Exercise directions: Stopping at the line that holds "- chunk 5: indices 21–26", repeat the lines below exactly, starting from the very first and including that final line.

Working data:
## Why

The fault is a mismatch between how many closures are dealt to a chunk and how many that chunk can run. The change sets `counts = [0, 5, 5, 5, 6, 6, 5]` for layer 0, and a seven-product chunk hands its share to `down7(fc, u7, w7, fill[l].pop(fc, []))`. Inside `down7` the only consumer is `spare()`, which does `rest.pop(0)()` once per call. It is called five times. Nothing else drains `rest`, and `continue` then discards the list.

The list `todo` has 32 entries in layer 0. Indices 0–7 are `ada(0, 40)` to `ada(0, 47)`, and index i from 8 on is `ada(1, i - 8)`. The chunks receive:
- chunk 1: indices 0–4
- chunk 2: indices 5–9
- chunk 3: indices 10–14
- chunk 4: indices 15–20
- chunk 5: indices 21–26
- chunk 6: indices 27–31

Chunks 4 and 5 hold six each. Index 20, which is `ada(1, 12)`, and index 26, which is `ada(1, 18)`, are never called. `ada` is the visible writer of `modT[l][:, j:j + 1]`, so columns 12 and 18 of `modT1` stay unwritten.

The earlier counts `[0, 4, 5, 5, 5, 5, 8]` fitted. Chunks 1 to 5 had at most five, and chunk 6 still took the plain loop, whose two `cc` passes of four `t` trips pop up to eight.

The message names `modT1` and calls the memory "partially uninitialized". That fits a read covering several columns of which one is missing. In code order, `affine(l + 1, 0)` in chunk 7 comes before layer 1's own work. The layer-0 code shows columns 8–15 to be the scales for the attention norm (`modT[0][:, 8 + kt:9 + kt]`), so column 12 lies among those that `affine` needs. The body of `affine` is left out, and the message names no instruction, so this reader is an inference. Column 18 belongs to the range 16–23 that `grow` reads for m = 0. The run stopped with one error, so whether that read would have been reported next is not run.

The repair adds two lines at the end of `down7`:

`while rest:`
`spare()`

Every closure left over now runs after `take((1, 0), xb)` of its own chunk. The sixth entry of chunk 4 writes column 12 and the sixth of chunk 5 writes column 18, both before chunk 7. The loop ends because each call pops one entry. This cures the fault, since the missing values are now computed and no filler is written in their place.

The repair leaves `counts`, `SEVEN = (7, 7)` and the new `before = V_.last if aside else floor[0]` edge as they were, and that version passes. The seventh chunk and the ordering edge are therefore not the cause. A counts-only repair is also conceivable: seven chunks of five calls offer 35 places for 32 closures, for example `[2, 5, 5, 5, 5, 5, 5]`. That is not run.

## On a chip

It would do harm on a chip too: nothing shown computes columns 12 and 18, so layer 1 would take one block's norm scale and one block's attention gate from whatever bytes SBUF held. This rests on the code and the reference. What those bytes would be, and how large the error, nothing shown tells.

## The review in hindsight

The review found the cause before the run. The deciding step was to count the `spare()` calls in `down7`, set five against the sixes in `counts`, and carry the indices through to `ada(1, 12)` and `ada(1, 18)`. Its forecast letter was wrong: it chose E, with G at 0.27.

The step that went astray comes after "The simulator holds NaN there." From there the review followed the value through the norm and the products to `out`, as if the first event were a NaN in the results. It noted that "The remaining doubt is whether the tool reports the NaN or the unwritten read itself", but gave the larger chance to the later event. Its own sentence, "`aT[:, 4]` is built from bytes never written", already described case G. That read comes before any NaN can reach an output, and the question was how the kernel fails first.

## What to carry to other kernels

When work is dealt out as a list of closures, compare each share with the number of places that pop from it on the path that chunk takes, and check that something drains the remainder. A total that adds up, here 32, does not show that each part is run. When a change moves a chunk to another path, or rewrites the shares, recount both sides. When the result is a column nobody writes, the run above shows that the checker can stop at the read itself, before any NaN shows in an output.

Solution to the exercise:
## Why

The fault is a mismatch between how many closures are dealt to a chunk and how many that chunk can run. The change sets `counts = [0, 5, 5, 5, 6, 6, 5]` for layer 0, and a seven-product chunk hands its share to `down7(fc, u7, w7, fill[l].pop(fc, []))`. Inside `down7` the only consumer is `spare()`, which does `rest.pop(0)()` once per call. It is called five times. Nothing else drains `rest`, and `continue` then discards the list.

The list `todo` has 32 entries in layer 0. Indices 0–7 are `ada(0, 40)` to `ada(0, 47)`, and index i from 8 on is `ada(1, i - 8)`. The chunks receive:
- chunk 1: indices 0–4
- chunk 2: indices 5–9
- chunk 3: indices 10–14
- chunk 4: indices 15–20
- chunk 5: indices 21–26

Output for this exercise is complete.